DATA FOR THIS EXERCISE below:

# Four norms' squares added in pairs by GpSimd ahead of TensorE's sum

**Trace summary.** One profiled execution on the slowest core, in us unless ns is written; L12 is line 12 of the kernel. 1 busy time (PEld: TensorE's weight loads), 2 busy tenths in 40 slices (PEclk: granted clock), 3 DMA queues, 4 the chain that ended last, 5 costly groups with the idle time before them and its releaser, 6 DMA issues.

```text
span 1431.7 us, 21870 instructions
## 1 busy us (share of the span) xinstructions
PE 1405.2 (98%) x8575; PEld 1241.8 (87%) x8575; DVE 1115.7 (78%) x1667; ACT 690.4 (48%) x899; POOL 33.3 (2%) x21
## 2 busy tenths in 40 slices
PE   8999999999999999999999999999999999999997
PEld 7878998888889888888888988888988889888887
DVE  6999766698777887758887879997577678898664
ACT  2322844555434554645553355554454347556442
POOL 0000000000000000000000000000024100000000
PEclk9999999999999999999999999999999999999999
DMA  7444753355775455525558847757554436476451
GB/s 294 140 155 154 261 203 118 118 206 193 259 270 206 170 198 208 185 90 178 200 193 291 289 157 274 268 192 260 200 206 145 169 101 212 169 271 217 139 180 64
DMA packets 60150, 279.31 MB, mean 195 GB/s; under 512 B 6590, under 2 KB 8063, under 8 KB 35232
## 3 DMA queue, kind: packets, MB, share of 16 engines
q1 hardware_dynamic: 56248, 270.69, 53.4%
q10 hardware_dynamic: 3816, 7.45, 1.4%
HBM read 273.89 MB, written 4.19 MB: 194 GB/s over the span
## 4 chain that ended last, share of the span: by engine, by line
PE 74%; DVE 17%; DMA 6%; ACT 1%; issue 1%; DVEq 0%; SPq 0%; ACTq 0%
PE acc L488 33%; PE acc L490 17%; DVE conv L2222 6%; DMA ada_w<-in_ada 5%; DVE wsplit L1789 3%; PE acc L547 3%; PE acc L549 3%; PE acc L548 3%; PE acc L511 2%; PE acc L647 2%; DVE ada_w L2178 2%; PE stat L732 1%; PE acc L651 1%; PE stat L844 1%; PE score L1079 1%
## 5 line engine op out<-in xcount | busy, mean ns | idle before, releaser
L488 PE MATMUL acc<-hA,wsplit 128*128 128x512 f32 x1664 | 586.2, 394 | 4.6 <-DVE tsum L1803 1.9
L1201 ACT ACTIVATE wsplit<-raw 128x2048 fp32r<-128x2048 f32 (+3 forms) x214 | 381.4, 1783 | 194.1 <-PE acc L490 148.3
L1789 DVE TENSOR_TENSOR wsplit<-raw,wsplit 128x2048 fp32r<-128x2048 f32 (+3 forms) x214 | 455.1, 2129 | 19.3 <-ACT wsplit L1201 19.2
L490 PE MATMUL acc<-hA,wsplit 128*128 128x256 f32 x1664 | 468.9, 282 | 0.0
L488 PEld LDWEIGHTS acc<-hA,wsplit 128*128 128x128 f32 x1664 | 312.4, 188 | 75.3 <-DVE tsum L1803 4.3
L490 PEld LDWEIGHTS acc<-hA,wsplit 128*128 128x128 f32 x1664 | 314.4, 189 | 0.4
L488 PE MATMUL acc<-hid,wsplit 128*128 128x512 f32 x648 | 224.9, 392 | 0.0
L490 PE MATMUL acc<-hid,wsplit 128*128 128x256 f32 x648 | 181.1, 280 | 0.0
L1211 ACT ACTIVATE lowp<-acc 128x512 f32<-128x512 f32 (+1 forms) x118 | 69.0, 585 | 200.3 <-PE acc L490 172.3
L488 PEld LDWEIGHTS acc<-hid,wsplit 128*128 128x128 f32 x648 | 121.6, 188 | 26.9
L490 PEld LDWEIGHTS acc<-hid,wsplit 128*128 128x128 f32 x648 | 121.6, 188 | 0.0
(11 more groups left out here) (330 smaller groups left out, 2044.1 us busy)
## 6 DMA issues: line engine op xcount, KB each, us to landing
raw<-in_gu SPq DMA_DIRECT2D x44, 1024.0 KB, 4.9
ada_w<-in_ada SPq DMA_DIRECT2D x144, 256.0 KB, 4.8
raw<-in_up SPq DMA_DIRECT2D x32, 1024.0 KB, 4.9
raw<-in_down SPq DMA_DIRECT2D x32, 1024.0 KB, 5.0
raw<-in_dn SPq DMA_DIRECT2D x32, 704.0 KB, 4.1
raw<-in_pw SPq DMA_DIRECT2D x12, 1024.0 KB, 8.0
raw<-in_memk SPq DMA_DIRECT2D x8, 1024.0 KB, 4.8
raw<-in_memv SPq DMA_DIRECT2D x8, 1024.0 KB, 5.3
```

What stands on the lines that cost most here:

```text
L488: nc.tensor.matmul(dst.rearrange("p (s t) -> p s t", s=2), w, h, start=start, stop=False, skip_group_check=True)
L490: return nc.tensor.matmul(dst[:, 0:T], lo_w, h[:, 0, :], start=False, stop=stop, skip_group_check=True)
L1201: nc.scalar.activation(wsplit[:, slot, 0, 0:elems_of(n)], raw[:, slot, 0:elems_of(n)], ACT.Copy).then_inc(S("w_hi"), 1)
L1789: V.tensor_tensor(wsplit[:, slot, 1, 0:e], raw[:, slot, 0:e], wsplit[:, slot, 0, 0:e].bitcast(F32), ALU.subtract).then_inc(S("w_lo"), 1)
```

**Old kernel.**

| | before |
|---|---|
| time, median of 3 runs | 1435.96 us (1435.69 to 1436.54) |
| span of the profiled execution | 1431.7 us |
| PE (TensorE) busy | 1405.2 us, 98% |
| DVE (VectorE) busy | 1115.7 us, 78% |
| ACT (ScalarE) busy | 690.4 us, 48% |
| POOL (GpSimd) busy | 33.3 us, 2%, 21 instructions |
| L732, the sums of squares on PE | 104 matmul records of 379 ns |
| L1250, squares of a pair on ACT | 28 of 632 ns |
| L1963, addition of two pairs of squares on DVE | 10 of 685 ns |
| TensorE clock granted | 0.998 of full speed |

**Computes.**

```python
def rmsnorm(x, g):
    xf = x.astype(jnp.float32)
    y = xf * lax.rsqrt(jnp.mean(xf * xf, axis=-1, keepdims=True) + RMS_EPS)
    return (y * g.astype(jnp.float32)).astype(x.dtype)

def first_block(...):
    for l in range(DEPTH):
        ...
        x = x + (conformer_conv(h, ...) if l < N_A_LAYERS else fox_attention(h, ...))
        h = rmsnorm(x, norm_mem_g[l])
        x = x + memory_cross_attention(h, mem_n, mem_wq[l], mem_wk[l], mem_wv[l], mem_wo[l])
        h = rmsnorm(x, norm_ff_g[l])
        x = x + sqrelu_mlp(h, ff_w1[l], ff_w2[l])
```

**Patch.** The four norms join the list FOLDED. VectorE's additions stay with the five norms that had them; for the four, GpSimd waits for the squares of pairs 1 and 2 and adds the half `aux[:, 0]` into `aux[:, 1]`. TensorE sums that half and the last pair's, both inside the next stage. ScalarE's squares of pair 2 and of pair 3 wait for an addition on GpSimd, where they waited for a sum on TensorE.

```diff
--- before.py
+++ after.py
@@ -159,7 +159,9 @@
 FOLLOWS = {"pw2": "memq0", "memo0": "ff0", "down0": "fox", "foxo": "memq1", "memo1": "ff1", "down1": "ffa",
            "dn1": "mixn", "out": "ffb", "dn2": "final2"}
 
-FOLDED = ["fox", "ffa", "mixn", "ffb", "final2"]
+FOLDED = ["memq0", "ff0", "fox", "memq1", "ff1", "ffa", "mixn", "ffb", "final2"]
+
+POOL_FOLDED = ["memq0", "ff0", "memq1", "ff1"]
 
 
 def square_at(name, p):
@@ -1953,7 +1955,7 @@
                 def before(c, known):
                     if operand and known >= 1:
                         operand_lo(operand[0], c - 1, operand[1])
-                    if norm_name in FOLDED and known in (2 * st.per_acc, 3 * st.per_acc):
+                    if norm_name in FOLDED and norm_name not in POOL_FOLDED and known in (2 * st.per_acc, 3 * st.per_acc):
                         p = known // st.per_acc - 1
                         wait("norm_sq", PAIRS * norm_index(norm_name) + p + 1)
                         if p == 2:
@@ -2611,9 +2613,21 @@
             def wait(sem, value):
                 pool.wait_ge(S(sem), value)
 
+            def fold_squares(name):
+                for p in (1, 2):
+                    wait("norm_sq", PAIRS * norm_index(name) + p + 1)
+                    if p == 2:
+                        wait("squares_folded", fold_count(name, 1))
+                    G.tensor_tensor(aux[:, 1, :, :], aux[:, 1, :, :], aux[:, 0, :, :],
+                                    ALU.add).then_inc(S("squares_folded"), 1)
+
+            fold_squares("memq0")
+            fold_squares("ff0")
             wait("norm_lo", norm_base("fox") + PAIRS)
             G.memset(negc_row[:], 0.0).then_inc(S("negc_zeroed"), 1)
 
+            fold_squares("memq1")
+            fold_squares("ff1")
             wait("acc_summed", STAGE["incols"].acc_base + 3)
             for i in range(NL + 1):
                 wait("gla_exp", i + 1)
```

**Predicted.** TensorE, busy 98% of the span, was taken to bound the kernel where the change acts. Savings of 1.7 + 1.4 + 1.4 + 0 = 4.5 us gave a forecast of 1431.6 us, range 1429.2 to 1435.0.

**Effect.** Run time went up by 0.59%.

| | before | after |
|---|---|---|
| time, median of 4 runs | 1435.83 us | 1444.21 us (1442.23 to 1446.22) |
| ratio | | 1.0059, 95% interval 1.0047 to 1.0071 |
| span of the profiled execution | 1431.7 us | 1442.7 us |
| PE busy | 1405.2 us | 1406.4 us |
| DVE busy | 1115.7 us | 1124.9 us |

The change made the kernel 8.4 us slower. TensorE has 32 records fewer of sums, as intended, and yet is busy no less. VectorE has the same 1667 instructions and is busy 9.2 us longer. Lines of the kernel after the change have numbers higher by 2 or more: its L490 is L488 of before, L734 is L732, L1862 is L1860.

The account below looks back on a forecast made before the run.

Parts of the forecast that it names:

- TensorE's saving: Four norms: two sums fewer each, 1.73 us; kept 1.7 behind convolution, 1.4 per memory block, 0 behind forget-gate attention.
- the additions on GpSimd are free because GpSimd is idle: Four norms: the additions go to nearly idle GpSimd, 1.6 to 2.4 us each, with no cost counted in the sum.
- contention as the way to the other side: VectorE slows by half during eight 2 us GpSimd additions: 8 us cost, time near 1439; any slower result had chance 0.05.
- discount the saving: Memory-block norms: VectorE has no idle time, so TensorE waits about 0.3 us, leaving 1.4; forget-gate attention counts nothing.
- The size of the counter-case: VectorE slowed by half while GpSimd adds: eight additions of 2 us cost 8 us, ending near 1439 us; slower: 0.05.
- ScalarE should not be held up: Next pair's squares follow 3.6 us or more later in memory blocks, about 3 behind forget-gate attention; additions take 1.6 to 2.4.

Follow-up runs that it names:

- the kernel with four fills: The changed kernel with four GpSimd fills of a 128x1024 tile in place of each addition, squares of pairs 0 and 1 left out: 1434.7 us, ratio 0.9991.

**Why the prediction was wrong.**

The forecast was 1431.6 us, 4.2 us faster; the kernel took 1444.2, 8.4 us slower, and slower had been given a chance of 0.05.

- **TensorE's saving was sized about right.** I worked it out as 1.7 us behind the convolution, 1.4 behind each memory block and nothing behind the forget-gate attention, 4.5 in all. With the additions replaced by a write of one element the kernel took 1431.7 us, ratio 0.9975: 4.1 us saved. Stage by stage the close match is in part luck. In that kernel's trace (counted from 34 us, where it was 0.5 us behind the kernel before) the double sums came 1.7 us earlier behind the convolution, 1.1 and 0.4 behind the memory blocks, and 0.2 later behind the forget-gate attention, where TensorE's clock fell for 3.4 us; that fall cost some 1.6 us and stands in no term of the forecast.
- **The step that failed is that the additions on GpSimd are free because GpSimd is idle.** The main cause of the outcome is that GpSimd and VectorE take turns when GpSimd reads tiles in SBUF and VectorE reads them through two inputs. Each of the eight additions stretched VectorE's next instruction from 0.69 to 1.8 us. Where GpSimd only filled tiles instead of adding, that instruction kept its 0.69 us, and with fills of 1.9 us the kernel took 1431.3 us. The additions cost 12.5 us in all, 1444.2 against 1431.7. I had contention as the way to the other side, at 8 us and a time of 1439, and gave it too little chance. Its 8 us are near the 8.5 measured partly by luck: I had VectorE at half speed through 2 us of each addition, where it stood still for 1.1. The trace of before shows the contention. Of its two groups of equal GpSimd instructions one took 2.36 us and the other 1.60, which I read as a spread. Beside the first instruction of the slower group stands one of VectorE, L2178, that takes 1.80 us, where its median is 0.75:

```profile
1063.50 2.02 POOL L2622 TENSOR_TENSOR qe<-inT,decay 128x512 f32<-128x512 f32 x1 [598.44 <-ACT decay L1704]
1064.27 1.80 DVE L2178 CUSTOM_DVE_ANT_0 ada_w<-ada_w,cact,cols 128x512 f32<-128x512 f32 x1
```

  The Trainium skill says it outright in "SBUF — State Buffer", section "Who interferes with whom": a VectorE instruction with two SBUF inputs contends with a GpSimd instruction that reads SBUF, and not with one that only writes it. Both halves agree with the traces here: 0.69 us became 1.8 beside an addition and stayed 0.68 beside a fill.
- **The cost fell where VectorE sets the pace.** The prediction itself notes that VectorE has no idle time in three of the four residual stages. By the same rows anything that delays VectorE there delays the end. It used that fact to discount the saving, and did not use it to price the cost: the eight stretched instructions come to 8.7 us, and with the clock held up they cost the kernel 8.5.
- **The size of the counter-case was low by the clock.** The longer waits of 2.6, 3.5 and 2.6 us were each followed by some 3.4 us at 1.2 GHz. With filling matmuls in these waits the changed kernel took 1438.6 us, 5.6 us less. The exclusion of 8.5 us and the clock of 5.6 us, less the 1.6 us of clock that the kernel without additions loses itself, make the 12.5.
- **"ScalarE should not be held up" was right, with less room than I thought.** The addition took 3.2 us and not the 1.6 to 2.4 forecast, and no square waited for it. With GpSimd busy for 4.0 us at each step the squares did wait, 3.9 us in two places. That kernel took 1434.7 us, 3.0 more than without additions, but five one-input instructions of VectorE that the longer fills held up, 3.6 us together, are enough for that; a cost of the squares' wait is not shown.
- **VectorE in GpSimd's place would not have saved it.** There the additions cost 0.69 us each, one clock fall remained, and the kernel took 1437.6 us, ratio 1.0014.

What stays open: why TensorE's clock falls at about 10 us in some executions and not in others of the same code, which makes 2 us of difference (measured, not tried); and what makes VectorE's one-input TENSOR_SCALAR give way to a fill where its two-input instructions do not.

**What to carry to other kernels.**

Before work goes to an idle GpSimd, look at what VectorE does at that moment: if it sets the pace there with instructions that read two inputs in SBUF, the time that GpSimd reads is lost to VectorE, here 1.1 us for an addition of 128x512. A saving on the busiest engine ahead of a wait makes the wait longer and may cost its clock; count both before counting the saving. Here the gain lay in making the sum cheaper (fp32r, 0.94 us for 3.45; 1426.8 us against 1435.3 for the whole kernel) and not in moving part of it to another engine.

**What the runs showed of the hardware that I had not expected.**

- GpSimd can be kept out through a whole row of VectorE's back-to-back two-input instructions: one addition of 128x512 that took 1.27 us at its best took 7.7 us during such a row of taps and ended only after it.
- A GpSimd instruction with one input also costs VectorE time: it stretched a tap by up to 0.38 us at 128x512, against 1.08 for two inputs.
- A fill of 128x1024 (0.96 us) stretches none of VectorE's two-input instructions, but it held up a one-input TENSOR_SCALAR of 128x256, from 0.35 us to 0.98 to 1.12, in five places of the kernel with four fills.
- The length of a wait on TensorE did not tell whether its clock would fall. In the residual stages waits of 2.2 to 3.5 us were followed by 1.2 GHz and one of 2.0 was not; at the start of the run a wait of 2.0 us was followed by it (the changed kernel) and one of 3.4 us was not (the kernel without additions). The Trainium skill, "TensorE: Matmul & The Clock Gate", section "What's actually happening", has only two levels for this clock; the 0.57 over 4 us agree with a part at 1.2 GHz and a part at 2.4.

End of DATA FOR THIS EXERCISE.

#### WHAT THE TASK REQUIRES:
Each line in the listing that contains "forms" should be returned.

#### TASK RESPONSE:
L1201 ACT ACTIVATE wsplit<-raw 128x2048 fp32r<-128x2048 f32 (+3 forms) x214 | 381.4, 1783 | 194.1 <-PE acc L490 148.3
L1789 DVE TENSOR_TENSOR wsplit<-raw,wsplit 128x2048 fp32r<-128x2048 f32 (+3 forms) x214 | 455.1, 2129 | 19.3 <-ACT wsplit L1201 19.2
L1211 ACT ACTIVATE lowp<-acc 128x512 f32<-128x512 f32 (+1 forms) x118 | 69.0, 585 | 200.3 <-PE acc L490 172.3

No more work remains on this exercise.